TO DO
Among the entries below, find every line that has "operands" and pull it out.

-*-

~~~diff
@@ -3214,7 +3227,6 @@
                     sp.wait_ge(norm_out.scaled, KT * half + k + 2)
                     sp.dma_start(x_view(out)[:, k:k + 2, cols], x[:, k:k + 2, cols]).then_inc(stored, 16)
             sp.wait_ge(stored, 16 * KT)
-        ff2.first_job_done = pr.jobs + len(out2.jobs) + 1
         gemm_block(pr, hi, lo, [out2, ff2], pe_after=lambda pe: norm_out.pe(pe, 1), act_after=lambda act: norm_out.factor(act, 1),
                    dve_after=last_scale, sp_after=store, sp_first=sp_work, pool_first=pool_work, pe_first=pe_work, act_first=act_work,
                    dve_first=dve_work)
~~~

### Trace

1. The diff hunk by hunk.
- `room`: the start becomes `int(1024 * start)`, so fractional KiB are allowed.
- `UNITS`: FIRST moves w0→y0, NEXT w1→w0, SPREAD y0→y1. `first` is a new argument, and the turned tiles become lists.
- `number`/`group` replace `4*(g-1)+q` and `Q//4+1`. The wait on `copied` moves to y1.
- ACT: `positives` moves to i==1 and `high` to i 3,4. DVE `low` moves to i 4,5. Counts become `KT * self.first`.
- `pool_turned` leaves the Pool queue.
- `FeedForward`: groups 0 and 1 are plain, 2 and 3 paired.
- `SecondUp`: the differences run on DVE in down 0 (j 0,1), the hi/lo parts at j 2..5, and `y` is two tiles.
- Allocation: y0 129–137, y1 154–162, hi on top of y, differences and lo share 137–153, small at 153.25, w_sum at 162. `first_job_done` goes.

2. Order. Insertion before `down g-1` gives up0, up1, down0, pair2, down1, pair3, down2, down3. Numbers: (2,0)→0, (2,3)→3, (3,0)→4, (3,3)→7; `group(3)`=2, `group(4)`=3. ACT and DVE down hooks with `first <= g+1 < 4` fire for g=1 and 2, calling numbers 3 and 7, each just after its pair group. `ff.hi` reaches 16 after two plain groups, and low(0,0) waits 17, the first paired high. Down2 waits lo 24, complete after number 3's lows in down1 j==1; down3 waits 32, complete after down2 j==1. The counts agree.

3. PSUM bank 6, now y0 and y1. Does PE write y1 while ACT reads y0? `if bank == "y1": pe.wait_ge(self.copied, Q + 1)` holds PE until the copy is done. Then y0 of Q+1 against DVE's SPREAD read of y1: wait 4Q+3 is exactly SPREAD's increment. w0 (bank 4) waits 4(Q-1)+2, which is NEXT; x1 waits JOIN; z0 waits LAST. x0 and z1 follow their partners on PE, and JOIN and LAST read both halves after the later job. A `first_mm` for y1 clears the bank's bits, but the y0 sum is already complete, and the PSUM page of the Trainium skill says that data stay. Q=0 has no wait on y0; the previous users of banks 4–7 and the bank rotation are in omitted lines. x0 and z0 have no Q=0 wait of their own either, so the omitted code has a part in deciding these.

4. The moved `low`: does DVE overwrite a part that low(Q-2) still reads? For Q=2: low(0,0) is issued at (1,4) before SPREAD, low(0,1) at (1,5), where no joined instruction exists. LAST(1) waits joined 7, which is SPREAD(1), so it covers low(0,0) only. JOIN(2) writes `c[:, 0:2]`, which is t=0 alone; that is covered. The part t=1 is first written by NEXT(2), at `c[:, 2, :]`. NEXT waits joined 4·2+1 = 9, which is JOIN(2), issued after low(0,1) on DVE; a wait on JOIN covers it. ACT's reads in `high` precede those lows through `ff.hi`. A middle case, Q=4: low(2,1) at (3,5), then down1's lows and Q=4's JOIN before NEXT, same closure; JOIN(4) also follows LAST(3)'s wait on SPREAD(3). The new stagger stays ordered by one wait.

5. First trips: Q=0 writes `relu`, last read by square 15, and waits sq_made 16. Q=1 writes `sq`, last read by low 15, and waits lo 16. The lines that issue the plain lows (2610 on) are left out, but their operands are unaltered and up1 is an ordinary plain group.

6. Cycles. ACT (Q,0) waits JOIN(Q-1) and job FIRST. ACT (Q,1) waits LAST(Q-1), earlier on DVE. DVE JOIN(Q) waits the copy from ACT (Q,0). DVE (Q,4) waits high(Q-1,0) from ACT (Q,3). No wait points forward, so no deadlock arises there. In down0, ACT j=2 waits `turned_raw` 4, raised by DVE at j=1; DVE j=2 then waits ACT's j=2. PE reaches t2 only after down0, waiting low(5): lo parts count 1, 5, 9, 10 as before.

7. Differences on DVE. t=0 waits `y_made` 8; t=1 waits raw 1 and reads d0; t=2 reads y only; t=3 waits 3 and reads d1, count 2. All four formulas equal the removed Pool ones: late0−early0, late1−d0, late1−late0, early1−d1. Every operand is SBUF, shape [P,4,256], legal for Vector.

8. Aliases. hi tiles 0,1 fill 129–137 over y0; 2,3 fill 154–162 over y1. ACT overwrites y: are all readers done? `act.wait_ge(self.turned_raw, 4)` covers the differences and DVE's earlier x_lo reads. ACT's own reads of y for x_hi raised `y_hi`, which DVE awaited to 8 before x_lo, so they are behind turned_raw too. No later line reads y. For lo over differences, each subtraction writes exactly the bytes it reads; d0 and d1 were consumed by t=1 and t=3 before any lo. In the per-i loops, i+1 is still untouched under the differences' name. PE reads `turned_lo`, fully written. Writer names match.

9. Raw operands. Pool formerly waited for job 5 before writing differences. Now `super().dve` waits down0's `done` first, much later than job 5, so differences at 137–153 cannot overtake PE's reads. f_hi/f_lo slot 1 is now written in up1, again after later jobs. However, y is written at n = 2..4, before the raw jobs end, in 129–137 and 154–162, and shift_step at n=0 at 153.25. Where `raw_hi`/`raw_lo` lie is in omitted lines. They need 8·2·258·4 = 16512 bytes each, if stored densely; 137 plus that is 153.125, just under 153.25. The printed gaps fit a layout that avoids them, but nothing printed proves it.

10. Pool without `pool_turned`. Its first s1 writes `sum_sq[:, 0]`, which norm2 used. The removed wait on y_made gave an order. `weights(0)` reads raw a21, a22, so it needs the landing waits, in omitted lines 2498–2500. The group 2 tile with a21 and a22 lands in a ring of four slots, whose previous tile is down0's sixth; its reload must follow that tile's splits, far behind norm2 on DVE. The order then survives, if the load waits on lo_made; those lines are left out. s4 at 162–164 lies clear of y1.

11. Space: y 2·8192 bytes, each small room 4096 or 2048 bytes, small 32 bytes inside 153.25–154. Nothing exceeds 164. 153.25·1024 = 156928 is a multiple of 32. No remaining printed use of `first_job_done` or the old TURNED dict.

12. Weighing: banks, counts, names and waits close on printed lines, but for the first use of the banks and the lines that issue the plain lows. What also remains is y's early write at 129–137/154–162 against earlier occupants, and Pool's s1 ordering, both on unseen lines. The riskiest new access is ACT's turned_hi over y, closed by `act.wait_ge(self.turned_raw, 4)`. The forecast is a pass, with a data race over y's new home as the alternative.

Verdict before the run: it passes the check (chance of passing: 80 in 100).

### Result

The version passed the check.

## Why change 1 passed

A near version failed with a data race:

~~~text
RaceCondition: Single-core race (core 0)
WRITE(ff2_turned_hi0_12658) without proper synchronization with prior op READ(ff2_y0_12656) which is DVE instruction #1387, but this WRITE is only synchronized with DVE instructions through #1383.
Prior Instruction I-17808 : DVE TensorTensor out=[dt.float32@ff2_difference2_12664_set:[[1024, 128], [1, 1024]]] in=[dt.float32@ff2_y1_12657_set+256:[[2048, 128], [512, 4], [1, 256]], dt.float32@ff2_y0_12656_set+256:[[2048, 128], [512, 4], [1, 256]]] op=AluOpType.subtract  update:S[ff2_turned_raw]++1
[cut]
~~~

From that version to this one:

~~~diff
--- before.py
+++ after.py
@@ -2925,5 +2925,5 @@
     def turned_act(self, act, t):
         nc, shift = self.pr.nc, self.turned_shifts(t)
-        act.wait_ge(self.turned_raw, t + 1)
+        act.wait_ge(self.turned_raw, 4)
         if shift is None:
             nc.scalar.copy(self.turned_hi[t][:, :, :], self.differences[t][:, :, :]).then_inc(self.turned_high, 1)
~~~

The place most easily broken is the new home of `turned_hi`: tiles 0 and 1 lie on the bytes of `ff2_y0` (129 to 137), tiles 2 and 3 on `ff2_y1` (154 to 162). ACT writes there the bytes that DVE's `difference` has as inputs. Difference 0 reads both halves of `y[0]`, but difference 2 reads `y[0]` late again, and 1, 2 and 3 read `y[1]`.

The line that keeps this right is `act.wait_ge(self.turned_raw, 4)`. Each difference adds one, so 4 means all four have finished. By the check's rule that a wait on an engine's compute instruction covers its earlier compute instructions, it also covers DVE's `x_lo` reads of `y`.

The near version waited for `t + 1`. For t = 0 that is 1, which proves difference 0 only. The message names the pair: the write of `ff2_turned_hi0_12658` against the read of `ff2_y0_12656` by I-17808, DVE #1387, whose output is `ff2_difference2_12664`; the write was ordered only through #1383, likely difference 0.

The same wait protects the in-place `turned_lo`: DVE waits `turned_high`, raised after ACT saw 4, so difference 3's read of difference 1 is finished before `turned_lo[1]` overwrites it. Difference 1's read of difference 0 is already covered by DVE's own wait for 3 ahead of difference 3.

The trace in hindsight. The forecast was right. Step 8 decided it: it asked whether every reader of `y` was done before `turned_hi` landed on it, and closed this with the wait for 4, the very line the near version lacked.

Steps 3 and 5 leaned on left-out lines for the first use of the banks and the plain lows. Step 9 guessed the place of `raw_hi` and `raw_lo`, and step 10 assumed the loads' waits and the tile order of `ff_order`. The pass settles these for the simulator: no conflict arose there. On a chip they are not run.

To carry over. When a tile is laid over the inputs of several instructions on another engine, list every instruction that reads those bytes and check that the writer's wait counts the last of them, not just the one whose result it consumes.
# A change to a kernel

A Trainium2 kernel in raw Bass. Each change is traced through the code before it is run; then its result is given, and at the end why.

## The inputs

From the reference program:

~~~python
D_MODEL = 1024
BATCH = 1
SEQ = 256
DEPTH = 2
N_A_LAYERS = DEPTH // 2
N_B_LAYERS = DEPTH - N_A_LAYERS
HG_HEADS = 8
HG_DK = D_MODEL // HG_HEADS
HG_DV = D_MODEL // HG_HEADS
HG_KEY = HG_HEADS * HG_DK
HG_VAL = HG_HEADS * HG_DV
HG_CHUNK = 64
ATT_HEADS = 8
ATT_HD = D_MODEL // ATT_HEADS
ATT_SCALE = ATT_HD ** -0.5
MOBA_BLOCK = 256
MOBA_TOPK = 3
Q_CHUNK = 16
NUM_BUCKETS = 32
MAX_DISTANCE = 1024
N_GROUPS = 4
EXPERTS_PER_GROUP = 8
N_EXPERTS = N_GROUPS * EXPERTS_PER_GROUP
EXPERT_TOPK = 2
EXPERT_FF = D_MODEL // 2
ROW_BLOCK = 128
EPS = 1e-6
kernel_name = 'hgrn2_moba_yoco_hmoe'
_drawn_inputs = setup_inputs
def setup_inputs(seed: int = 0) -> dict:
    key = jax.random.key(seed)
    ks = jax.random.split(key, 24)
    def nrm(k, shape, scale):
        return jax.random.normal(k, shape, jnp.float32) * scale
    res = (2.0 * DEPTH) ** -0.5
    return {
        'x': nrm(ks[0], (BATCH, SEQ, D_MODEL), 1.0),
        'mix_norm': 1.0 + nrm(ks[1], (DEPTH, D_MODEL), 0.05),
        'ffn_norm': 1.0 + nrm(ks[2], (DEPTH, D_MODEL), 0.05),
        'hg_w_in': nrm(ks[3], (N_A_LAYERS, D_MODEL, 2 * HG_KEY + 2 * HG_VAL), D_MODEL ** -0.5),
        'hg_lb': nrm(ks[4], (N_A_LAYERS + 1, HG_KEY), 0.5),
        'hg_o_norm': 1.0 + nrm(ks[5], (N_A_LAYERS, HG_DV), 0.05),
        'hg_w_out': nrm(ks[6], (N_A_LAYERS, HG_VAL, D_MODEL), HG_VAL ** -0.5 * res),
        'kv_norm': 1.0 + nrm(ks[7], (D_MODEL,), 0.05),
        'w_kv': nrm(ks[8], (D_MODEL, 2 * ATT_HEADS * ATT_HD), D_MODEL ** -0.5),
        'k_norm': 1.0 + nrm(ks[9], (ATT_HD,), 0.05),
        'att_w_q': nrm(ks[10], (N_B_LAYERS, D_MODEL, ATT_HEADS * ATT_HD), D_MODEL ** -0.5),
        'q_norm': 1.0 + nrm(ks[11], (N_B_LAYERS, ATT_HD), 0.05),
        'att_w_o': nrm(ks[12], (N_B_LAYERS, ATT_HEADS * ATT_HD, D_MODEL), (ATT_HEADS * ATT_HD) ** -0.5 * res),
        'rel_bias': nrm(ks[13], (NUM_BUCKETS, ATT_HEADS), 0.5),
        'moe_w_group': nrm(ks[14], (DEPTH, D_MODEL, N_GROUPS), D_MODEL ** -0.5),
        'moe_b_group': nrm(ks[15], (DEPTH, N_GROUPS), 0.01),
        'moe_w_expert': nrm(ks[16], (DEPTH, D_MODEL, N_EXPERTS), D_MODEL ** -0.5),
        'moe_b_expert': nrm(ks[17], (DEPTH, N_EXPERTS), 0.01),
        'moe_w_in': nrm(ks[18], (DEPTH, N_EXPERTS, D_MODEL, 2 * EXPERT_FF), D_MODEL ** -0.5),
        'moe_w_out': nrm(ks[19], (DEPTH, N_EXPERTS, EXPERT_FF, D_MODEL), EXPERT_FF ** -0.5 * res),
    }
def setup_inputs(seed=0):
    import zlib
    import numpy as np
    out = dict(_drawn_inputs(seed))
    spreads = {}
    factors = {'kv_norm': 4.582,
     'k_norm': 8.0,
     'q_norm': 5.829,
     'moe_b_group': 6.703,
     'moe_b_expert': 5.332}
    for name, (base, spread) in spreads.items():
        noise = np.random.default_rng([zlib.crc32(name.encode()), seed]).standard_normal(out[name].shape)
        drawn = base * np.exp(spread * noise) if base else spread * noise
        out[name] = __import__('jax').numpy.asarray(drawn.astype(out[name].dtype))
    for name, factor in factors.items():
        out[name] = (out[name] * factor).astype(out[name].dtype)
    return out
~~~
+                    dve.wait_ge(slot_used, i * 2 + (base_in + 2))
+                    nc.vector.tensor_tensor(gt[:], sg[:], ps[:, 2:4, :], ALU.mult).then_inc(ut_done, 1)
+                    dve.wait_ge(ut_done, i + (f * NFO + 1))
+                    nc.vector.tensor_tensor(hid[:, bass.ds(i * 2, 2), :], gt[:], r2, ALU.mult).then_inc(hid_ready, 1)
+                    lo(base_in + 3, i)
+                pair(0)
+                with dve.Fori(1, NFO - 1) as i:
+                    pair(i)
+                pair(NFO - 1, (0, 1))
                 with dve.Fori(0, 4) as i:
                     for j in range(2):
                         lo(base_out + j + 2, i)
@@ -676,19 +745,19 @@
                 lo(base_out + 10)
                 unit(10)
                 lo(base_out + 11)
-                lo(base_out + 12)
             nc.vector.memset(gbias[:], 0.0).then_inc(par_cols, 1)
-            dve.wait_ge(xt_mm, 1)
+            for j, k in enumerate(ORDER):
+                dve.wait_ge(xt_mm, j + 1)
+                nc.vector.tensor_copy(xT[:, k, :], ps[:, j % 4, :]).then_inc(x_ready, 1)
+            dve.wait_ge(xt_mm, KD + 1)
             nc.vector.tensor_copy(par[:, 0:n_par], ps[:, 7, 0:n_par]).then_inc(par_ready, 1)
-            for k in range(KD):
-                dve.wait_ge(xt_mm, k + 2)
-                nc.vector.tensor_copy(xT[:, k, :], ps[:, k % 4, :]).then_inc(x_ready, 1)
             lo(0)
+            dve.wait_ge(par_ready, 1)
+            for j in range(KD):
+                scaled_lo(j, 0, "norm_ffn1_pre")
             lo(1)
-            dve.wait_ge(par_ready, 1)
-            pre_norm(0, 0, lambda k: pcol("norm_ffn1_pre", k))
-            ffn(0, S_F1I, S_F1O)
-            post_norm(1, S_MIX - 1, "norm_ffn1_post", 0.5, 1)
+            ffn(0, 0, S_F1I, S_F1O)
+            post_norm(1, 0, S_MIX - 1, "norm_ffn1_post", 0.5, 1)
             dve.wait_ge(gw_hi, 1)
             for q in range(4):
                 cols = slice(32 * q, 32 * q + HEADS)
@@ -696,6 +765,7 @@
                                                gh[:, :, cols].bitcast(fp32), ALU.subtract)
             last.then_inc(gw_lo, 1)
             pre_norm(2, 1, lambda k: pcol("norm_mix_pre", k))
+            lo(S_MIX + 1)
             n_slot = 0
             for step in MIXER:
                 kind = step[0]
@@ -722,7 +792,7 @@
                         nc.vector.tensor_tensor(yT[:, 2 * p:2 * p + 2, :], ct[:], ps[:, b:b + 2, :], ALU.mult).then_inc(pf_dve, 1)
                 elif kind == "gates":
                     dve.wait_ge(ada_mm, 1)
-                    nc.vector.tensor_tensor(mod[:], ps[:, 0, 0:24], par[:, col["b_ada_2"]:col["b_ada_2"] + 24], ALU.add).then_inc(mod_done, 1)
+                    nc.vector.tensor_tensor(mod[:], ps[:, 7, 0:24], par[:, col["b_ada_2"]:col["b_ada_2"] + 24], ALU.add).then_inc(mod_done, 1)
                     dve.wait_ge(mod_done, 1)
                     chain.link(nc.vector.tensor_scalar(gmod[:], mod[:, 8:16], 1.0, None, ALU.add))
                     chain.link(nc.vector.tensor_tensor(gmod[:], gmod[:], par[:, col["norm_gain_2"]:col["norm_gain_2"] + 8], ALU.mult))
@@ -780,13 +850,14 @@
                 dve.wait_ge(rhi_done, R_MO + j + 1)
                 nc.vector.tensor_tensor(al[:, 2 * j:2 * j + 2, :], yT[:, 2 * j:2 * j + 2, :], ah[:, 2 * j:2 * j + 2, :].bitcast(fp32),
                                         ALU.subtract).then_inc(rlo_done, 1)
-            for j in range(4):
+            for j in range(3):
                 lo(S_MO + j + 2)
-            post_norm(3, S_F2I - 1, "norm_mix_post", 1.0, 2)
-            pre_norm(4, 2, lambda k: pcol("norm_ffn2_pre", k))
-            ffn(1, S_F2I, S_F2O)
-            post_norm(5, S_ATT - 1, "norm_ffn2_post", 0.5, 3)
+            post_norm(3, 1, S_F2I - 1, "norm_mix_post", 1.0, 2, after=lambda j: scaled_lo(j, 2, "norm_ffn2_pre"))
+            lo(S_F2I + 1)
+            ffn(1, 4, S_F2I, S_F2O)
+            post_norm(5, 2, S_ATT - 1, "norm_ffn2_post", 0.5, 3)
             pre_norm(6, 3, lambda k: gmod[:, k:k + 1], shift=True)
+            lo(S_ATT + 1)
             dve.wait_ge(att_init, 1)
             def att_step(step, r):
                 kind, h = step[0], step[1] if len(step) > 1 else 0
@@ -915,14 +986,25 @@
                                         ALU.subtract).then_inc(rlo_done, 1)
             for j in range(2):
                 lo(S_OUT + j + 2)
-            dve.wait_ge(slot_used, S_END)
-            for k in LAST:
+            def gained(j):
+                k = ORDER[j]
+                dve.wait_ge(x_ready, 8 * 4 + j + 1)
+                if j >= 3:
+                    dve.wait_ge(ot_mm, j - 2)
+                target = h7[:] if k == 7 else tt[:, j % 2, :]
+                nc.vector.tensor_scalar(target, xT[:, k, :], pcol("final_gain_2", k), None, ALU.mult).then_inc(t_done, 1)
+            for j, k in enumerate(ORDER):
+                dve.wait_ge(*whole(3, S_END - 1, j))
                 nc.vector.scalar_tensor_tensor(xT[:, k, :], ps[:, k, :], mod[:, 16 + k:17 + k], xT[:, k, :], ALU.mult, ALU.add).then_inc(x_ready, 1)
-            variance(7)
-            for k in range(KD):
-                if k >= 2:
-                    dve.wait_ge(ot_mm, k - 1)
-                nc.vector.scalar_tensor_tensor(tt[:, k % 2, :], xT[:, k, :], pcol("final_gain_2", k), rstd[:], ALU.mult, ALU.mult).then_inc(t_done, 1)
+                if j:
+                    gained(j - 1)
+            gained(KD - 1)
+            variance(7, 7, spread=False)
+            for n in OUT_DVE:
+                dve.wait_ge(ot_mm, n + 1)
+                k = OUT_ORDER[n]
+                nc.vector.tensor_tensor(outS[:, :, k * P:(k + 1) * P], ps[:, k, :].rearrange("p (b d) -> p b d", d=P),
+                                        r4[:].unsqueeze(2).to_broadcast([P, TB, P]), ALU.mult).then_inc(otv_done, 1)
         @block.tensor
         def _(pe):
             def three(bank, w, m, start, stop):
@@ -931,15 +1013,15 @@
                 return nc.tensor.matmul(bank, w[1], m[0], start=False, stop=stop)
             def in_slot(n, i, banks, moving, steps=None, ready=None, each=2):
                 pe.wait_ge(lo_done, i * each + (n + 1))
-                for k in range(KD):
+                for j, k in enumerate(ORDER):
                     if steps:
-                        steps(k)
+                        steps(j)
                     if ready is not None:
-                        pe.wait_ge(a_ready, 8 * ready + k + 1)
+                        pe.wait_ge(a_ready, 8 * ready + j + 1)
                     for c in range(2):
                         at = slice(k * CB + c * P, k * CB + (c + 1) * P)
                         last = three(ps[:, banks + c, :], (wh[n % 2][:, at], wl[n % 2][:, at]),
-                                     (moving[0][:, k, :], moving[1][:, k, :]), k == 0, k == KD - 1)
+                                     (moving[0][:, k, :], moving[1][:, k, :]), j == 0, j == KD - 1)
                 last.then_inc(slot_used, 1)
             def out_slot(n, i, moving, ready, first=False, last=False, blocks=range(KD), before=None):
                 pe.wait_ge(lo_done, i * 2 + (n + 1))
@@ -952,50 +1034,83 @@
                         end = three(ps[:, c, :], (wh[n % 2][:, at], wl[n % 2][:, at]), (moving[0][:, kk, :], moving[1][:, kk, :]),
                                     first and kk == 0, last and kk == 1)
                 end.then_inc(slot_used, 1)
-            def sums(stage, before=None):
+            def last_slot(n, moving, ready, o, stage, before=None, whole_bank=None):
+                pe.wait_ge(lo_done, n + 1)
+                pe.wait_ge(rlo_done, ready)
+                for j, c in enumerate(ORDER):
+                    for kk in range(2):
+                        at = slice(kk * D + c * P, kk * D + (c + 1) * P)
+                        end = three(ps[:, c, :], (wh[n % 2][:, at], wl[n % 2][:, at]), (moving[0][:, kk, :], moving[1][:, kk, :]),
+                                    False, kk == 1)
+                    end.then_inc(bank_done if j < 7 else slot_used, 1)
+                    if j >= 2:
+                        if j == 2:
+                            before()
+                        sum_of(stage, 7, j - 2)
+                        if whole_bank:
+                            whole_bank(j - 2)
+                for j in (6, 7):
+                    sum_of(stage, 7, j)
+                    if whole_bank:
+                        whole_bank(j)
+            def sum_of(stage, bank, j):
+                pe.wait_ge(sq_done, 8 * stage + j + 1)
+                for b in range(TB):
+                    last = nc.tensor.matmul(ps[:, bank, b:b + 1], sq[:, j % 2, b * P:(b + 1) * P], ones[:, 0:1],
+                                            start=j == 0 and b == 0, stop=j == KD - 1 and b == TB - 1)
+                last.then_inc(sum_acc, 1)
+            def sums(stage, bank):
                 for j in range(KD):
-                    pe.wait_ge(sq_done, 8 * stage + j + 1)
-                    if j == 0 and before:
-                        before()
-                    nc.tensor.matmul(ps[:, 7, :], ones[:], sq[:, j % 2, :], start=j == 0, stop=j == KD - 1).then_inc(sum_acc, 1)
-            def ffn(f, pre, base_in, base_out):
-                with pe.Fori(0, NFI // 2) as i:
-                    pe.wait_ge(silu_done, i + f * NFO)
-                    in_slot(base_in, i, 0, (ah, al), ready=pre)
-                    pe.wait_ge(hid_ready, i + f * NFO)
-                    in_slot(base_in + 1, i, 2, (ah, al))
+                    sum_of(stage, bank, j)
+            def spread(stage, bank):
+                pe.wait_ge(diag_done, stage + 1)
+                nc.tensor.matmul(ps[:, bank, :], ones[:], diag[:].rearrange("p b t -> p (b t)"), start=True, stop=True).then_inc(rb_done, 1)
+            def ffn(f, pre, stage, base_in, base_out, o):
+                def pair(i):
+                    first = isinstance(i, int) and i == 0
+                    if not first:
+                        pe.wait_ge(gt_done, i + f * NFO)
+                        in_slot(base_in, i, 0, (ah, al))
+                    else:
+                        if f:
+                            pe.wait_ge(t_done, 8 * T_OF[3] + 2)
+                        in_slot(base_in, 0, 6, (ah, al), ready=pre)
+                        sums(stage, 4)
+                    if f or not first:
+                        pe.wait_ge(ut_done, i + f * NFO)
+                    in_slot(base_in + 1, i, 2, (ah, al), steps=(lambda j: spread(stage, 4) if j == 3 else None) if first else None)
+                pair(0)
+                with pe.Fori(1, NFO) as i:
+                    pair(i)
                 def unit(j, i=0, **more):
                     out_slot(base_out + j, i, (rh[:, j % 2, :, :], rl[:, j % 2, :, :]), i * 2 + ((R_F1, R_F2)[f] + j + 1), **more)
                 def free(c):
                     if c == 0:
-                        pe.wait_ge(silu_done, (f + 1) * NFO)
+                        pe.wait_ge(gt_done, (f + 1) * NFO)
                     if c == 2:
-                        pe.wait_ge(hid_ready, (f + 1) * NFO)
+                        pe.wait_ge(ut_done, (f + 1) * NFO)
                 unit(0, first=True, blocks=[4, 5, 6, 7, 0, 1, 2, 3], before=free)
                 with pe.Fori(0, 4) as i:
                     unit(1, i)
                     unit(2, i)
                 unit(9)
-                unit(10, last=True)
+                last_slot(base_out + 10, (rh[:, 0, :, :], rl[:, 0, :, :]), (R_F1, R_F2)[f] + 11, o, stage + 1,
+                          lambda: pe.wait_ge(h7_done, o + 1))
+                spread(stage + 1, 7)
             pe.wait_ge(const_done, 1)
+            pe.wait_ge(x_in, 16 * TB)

-*-

SOLUTION TO THIS PROBLEM
5. First trips: Q=0 writes `relu`, last read by square 15, and waits sq_made 16. Q=1 writes `sq`, last read by low 15, and waits lo 16. The lines that issue the plain lows (2610 on) are left out, but their operands are unaltered and up1 is an ordinary plain group.
9. Raw operands. Pool formerly waited for job 5 before writing differences. Now `super().dve` waits down0's `done` first, much later than job 5, so differences at 137–153 cannot overtake PE's reads. f_hi/f_lo slot 1 is now written in up1, again after later jobs. However, y is written at n = 2..4, before the raw jobs end, in 129–137 and 154–162, and shift_step at n=0 at 153.25. Where `raw_hi`/`raw_lo` lie is in omitted lines. They need 8·2·258·4 = 16512 bytes each, if stored densely; 137 plus that is 153.125, just under 153.25. The printed gaps fit a layout that avoids them, but nothing printed proves it.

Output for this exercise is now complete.